● The problem: Using the records below, filter out every line that lacks "next" and copy the rest.

(Extracted records)
◆ ◆ ◆
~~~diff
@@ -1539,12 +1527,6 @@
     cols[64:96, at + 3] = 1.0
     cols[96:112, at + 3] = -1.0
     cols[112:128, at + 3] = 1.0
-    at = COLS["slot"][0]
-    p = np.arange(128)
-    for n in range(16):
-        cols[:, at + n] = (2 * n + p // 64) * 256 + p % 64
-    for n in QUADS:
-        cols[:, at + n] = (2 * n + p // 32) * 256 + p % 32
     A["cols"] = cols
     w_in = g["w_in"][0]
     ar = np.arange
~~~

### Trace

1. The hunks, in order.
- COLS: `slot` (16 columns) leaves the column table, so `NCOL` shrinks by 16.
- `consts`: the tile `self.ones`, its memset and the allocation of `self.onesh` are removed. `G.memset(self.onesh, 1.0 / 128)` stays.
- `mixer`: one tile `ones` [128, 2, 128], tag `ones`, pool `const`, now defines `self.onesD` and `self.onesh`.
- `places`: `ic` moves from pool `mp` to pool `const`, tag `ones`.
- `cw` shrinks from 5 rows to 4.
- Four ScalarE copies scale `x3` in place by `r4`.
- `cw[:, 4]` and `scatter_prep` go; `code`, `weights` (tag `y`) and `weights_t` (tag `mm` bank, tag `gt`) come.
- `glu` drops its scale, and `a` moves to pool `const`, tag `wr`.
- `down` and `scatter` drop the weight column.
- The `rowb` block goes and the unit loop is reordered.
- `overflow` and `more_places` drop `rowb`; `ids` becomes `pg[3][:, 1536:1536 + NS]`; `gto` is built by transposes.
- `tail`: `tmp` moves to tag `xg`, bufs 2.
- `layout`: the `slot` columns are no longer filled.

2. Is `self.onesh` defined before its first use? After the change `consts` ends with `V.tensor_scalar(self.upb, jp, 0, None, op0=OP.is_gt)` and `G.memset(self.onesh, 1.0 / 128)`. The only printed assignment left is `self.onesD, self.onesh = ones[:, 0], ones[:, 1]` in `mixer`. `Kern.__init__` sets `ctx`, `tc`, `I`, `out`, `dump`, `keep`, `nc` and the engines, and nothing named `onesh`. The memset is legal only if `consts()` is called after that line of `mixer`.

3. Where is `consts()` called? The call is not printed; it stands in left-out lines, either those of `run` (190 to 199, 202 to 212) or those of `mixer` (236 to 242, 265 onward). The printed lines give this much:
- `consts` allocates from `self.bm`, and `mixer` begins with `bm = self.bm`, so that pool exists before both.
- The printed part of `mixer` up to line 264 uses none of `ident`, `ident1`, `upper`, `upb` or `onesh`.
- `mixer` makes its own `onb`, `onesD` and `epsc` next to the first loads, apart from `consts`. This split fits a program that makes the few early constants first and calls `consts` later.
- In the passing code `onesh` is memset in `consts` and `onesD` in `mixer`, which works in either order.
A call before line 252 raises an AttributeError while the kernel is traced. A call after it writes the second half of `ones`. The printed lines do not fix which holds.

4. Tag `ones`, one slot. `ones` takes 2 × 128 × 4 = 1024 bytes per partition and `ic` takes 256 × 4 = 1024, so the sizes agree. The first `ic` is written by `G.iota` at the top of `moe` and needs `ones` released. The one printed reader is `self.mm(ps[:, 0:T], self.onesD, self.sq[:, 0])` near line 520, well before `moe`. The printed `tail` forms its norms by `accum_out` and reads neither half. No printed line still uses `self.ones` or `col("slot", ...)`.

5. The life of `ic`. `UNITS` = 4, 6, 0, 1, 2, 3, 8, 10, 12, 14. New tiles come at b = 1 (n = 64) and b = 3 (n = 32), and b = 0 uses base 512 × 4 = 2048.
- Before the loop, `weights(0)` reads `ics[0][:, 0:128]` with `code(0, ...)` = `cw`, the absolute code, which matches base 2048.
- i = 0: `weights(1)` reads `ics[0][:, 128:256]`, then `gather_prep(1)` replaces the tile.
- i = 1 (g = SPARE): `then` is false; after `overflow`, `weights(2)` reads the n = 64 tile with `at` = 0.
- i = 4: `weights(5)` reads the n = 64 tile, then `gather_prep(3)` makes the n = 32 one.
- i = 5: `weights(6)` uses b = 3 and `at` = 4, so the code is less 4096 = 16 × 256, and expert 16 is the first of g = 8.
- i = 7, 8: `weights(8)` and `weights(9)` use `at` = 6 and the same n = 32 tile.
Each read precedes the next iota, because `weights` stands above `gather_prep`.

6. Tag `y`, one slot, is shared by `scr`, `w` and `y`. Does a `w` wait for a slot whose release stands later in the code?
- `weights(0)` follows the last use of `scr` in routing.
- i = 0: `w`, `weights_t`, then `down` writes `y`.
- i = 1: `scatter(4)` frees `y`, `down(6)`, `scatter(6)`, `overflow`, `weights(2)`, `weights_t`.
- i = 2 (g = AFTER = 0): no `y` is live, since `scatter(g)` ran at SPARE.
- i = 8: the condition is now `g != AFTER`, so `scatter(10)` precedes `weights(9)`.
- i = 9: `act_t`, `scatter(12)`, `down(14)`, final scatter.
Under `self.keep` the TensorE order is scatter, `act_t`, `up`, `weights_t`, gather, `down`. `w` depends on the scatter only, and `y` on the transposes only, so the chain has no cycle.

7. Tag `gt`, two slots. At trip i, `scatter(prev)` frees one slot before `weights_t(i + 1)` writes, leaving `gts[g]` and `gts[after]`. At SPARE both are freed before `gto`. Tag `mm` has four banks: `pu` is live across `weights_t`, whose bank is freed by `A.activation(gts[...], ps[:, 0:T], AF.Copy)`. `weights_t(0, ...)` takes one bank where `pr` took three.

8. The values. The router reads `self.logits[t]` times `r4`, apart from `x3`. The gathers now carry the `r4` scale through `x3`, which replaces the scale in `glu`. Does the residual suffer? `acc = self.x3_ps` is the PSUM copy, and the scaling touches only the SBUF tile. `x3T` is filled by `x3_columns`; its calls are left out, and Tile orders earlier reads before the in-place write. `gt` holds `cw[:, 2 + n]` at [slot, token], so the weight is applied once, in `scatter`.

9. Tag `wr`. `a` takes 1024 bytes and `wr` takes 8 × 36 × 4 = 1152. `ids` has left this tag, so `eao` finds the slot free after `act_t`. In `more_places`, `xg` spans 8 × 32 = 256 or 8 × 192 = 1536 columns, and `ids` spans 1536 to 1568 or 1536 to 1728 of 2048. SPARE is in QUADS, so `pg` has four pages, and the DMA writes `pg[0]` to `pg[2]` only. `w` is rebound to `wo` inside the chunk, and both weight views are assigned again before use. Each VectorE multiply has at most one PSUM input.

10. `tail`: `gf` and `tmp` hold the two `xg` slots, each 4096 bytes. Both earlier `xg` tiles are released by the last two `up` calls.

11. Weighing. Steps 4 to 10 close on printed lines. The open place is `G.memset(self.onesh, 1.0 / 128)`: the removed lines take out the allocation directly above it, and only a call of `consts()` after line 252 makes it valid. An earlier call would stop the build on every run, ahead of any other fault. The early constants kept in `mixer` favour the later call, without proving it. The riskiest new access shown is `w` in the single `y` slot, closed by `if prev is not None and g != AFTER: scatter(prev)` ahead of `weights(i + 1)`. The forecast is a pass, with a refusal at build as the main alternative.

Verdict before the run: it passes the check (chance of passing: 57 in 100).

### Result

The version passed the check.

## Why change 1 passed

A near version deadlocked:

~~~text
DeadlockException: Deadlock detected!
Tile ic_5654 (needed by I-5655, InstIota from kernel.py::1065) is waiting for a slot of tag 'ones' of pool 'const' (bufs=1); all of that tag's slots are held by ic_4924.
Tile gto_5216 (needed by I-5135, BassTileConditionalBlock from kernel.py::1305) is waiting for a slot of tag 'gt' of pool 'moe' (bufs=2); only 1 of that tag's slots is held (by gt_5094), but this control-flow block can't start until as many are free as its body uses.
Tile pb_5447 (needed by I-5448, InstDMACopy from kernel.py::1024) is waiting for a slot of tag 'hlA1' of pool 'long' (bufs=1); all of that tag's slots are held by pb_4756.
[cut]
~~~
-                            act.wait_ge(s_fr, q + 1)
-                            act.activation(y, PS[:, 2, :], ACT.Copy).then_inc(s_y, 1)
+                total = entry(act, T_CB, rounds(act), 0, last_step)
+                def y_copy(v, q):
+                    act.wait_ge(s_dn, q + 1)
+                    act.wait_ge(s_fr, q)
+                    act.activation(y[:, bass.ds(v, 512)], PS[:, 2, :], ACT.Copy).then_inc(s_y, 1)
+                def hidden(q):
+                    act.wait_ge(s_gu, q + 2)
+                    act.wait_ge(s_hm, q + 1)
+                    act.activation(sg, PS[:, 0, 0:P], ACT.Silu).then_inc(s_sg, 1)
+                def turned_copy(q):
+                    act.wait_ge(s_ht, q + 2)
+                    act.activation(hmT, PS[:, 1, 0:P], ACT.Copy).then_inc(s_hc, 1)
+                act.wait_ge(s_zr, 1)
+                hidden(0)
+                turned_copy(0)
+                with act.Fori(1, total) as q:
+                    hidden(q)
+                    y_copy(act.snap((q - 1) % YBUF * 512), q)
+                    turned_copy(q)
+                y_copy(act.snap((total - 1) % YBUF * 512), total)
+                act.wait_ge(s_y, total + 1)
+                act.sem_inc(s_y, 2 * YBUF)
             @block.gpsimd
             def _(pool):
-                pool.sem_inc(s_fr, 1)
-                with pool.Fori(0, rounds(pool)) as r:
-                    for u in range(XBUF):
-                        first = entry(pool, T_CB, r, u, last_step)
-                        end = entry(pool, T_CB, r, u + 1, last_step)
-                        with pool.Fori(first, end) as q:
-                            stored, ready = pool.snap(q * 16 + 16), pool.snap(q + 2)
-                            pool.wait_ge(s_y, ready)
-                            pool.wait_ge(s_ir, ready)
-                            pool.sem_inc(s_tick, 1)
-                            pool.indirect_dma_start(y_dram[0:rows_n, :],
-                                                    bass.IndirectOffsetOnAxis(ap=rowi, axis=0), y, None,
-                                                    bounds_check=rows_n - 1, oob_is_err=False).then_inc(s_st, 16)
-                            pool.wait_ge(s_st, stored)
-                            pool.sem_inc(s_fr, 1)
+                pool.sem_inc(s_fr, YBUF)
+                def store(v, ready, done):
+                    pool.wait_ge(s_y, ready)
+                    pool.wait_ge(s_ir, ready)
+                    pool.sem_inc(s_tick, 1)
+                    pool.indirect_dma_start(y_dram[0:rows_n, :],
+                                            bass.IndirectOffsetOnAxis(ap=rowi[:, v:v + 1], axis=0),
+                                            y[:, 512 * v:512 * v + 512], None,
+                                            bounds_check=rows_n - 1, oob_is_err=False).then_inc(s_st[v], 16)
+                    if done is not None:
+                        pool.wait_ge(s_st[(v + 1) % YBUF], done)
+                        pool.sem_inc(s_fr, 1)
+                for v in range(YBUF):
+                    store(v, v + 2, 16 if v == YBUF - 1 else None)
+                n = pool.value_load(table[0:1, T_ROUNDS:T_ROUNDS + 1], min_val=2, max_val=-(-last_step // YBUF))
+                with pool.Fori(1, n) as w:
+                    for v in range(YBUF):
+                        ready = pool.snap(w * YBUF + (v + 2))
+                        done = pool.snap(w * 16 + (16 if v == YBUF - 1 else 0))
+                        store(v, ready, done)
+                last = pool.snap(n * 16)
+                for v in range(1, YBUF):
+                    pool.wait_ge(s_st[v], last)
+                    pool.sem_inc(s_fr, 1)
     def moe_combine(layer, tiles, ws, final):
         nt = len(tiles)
◆ ◆ ◆
● Exercise response:
- `mixer` makes its own `onb`, `onesD` and `epsc` next to the first loads, apart from `consts`. This split fits a program that makes the few early constants first and calls `consts` later.
Each read precedes the next iota, because `weights` stands above `gather_prep`.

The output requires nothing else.